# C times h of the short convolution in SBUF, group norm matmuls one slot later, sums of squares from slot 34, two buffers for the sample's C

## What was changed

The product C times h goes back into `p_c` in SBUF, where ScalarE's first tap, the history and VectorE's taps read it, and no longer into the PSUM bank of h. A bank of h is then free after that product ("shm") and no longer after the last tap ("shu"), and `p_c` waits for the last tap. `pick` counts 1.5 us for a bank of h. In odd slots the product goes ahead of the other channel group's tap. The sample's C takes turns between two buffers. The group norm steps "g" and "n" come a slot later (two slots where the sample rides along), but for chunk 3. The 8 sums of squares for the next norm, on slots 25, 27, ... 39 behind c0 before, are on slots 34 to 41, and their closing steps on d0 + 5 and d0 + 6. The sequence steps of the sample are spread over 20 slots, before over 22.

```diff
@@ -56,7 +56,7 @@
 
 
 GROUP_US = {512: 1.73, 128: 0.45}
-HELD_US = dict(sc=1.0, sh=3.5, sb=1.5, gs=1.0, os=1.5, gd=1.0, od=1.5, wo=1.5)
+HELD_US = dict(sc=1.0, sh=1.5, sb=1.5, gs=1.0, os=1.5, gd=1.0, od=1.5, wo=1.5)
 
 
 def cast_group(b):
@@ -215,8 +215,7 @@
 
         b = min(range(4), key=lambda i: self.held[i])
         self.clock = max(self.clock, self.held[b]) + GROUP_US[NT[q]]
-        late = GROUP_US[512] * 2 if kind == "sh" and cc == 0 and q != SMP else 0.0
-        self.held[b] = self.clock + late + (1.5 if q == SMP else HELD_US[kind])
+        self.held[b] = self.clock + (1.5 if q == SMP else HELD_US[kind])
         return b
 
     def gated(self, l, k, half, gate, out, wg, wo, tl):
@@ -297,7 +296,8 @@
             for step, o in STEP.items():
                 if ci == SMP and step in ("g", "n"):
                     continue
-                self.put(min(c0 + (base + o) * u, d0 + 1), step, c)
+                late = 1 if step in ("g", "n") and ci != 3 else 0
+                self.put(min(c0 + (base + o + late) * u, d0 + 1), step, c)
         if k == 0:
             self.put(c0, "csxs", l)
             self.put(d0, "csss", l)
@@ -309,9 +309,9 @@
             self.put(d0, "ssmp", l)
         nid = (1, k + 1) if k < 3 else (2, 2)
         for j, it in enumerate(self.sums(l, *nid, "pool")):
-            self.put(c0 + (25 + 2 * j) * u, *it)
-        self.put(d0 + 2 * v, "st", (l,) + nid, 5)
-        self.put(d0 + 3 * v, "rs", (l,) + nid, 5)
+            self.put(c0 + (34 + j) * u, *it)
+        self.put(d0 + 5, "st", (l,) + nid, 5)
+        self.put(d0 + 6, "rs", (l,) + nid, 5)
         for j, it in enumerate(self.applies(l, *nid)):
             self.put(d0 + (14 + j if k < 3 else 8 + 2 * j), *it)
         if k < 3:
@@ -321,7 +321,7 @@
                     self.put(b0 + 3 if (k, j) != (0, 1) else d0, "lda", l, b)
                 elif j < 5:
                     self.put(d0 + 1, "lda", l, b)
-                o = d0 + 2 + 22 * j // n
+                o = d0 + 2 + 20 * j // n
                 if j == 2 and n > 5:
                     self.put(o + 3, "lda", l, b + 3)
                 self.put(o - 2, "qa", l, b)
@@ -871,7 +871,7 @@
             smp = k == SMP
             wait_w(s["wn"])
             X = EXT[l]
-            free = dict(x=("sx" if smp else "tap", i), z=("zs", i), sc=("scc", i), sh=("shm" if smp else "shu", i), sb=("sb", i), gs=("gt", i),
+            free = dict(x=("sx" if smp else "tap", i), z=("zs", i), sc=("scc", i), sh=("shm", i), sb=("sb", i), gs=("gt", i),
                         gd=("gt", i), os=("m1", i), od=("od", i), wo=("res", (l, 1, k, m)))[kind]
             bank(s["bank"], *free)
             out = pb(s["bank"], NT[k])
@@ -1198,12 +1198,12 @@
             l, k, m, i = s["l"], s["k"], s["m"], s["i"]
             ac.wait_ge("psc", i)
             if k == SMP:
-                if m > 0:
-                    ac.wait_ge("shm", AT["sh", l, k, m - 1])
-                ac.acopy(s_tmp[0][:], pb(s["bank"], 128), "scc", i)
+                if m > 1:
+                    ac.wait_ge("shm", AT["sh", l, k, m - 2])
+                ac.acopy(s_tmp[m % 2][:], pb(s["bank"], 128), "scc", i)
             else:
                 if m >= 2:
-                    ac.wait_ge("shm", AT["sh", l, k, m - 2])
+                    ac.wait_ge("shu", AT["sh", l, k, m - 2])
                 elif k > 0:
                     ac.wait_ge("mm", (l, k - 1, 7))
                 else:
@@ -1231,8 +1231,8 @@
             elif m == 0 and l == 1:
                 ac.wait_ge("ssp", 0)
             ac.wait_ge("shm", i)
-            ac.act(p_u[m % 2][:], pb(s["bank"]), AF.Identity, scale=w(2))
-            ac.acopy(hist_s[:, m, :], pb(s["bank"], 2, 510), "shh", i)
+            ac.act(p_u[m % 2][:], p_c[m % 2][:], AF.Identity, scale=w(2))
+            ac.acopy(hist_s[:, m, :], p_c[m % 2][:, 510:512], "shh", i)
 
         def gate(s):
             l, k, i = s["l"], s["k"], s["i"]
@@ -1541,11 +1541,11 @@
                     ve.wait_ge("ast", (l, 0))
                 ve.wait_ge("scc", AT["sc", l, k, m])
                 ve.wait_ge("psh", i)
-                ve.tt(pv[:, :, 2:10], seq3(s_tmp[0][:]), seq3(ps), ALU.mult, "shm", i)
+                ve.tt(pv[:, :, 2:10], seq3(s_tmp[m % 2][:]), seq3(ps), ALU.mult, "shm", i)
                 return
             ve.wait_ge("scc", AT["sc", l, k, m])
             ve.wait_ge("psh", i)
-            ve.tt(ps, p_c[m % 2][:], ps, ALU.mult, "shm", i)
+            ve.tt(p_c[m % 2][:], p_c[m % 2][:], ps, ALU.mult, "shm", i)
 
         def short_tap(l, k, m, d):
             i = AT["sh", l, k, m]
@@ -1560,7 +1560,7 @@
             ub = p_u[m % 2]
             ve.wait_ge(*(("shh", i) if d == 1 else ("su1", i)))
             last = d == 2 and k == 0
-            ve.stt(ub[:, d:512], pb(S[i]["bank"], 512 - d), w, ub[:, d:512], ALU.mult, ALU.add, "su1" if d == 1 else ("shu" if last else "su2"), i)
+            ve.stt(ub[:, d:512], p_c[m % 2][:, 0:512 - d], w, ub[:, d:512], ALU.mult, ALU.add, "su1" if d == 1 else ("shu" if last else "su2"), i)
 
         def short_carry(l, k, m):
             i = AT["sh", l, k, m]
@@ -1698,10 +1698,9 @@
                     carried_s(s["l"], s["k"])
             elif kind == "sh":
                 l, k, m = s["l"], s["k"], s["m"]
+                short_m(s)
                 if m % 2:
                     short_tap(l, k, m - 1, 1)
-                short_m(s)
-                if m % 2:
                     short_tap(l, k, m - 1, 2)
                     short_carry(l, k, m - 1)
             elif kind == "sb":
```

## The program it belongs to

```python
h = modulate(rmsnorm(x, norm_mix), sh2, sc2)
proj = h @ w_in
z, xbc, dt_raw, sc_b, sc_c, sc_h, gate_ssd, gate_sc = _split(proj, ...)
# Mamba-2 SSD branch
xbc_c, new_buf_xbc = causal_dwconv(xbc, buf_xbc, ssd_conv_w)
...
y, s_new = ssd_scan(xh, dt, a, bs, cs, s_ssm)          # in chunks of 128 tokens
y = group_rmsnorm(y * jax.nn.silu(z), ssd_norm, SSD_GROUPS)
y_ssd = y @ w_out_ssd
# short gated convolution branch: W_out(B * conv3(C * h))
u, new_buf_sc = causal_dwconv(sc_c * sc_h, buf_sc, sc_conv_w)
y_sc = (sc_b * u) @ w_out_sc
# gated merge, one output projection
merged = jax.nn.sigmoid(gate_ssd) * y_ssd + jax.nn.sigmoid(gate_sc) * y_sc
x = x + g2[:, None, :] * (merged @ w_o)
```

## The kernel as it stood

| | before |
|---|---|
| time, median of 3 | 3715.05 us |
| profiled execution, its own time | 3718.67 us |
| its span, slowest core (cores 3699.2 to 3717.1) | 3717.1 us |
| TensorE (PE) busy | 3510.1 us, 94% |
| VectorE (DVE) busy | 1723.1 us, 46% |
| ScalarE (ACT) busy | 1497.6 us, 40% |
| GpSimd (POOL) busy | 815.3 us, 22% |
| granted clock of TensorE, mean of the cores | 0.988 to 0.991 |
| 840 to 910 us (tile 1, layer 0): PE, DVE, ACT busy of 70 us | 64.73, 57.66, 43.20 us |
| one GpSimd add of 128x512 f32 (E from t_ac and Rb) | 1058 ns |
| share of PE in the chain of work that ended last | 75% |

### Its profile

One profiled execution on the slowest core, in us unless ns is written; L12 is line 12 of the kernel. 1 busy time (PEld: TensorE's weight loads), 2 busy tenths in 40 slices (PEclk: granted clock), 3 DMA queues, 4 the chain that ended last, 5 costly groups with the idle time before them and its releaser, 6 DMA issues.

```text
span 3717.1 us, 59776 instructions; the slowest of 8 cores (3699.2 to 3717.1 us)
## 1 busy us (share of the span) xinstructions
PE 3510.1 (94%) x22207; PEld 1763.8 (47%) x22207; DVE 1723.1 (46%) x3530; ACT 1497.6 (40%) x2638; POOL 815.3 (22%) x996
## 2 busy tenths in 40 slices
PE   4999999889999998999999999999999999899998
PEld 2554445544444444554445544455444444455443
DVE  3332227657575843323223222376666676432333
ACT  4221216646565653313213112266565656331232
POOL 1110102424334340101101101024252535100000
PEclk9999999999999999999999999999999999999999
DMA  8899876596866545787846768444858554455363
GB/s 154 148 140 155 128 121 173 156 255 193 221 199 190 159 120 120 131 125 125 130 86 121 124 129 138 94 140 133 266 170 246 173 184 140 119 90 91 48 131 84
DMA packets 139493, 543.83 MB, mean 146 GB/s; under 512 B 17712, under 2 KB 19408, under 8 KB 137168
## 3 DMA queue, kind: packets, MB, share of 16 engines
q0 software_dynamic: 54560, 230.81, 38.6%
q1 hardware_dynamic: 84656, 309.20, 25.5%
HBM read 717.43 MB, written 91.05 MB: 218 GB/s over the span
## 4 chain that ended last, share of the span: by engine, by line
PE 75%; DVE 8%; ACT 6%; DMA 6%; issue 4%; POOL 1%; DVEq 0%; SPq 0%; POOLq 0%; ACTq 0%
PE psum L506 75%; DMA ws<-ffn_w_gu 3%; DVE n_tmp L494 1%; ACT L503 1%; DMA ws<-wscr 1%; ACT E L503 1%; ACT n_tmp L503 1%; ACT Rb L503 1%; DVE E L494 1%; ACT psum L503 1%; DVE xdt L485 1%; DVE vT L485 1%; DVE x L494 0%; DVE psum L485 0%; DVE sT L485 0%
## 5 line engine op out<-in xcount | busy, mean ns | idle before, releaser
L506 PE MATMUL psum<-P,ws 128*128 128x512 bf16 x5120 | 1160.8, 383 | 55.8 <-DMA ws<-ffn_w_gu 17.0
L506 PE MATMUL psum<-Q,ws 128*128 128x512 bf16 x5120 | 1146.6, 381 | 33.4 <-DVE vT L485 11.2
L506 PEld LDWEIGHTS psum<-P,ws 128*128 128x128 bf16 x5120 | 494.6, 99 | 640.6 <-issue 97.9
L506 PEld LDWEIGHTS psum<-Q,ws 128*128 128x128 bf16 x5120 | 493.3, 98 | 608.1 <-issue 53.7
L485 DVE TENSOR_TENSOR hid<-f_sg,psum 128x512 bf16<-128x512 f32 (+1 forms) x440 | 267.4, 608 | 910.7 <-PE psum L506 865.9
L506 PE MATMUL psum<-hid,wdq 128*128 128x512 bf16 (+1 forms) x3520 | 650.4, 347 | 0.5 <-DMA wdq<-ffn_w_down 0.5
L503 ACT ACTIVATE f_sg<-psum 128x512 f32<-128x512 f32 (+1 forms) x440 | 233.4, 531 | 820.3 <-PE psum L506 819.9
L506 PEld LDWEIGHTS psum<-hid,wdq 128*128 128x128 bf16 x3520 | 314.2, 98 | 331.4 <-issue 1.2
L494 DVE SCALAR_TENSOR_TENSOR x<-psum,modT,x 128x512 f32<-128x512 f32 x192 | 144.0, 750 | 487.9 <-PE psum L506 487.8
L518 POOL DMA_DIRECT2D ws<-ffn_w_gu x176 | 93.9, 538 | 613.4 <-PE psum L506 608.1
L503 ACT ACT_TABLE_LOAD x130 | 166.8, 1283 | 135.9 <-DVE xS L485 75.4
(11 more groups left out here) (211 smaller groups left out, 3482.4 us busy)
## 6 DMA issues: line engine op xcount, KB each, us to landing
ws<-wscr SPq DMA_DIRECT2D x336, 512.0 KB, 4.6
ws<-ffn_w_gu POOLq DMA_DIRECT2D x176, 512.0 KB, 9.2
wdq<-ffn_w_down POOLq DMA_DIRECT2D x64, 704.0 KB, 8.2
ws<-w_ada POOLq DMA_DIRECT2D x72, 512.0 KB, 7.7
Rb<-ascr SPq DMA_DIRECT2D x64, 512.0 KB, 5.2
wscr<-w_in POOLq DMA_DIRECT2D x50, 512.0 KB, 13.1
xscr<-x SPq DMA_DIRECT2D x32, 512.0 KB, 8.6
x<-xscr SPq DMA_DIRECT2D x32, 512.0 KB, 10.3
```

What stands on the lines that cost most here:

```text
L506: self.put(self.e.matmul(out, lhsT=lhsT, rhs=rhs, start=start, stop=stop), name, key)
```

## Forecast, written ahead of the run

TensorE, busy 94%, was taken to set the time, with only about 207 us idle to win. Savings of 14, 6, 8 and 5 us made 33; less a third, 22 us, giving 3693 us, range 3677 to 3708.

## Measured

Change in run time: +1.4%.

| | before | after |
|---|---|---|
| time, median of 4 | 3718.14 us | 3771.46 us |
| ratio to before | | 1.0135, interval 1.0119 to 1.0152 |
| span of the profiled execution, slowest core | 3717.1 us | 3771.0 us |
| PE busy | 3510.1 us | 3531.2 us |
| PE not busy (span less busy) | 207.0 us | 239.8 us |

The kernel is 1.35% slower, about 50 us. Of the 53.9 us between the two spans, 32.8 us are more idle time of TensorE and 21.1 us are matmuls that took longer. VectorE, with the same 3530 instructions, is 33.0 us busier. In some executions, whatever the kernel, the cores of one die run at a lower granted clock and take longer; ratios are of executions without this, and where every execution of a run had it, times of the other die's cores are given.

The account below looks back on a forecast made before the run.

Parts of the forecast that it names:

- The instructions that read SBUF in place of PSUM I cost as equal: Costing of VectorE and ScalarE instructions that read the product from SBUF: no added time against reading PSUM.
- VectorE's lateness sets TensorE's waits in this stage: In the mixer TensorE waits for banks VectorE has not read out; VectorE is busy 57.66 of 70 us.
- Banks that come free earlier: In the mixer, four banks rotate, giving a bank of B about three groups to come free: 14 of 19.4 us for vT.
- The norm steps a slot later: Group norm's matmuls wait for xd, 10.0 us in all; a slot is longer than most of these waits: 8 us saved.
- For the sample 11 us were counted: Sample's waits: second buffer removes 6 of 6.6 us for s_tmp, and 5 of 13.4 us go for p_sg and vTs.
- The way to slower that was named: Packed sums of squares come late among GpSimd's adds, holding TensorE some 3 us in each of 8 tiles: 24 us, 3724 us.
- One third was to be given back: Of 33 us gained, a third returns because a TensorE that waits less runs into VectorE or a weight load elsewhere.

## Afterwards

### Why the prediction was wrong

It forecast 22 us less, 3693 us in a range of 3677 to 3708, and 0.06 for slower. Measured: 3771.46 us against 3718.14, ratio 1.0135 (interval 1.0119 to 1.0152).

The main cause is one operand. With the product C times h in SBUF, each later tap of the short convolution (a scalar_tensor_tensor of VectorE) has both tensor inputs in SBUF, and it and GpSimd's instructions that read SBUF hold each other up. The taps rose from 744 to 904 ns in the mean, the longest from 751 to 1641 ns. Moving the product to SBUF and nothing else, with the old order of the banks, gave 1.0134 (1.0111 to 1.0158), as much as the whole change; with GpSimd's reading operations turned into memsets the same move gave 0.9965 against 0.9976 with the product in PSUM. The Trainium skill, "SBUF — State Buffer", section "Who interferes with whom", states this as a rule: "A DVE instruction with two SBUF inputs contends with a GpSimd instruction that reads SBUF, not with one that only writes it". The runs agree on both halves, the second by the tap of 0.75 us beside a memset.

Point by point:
----
§ ACTIVITY:
The answer should be a single number: the count of lines in the records that hold the string "slowest".

§ SOLUTION FOR THIS PROBLEM:
4